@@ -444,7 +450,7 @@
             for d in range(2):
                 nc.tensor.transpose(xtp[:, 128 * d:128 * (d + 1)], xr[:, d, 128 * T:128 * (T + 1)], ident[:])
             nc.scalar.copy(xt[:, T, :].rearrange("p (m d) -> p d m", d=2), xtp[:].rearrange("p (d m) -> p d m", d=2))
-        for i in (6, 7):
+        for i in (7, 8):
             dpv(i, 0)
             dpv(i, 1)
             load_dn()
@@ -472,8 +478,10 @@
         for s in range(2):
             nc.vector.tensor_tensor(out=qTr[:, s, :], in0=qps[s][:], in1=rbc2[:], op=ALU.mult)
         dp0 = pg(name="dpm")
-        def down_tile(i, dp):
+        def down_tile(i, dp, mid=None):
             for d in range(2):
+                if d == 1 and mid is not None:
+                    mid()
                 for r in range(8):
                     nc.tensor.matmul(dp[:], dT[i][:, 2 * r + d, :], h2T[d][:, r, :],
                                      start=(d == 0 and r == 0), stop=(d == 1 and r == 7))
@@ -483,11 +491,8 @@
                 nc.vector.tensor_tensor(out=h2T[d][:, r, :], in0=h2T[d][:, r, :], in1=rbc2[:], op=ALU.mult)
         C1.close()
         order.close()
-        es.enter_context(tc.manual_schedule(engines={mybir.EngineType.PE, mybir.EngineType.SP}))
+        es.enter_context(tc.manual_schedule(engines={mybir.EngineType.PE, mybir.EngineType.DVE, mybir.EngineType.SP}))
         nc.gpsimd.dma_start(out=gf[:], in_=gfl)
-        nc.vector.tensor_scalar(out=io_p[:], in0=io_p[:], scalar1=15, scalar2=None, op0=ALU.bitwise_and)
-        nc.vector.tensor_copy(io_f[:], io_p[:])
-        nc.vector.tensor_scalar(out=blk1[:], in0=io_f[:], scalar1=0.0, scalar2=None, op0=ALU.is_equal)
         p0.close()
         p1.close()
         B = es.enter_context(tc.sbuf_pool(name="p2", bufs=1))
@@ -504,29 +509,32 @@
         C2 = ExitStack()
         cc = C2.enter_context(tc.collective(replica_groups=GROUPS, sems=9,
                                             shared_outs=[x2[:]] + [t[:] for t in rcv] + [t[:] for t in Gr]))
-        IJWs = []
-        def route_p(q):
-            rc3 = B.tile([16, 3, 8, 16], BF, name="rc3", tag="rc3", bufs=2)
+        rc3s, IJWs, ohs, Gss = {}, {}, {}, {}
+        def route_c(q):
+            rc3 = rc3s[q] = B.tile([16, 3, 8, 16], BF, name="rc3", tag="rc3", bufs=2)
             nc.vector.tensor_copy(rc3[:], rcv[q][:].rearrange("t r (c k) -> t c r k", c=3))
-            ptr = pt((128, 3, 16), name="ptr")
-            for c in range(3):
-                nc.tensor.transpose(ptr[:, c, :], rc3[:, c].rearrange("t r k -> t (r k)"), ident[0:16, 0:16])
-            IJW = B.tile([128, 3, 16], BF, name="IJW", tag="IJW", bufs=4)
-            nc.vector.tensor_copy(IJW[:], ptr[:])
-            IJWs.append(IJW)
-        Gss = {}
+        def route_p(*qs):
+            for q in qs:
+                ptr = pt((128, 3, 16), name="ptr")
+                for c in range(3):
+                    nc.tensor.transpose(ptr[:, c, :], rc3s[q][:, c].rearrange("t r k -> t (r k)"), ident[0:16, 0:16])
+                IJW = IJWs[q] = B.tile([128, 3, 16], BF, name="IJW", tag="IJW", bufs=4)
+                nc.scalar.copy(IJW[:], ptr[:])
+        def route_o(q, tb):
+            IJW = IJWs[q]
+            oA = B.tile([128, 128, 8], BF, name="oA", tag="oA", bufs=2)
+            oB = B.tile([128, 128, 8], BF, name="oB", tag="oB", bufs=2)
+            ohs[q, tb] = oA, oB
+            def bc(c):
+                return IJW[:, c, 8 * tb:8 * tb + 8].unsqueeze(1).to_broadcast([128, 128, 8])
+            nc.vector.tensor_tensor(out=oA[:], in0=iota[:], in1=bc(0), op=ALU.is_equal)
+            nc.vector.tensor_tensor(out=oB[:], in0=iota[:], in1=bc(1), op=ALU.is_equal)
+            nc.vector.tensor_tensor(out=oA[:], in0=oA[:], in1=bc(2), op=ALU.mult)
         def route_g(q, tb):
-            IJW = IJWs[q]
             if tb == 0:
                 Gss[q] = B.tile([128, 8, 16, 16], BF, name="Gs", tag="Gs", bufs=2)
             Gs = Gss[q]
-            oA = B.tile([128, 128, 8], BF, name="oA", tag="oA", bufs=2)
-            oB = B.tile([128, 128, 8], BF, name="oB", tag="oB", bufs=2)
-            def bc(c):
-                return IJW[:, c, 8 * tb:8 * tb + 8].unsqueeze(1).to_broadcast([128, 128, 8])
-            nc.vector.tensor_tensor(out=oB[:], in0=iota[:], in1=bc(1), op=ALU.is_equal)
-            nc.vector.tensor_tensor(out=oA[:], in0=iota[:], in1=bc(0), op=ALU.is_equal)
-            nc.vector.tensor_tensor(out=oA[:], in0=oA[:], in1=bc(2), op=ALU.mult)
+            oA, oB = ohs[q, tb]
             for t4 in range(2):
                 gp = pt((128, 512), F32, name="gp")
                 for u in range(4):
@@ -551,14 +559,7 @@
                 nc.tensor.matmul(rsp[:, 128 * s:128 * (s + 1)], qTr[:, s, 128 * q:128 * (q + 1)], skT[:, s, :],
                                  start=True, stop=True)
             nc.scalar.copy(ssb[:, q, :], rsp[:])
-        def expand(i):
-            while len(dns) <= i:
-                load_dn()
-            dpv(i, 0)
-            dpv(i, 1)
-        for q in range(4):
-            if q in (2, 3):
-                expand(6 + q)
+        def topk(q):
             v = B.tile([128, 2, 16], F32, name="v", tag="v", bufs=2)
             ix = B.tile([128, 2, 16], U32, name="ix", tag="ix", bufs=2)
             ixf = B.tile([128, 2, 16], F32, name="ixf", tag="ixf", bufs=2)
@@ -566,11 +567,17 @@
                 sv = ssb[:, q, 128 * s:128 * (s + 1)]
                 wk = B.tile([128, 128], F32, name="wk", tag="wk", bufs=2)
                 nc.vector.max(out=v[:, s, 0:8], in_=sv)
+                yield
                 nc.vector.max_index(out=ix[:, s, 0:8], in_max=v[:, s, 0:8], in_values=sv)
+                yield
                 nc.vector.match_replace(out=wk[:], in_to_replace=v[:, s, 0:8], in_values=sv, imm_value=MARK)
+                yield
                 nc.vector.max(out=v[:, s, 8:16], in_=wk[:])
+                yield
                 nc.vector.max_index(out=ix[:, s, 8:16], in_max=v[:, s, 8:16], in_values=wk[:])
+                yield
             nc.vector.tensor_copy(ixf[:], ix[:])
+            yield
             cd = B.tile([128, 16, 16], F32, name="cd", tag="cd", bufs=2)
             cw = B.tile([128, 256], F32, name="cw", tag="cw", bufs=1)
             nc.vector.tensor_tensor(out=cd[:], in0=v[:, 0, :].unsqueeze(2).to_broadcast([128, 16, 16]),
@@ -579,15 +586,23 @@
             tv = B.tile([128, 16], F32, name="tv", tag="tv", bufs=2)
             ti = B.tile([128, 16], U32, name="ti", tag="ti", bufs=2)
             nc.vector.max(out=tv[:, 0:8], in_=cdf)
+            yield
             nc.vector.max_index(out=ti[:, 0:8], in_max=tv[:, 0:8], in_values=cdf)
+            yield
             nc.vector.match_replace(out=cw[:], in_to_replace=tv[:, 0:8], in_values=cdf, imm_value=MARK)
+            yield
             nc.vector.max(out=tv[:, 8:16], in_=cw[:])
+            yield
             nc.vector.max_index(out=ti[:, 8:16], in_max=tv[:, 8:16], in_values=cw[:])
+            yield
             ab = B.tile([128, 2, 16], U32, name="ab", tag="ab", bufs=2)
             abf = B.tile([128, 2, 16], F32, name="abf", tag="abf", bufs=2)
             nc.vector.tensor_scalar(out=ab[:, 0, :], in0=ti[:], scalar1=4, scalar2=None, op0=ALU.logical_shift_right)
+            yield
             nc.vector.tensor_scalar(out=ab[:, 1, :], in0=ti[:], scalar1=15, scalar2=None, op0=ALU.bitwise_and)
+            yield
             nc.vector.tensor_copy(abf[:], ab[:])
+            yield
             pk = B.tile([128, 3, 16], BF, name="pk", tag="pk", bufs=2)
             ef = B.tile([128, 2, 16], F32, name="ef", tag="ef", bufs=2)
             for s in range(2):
════════════════════
== Task goal ==
In the entries above, count each line that holds "rearrange". Give the total and nothing else.

== Your solution ==
4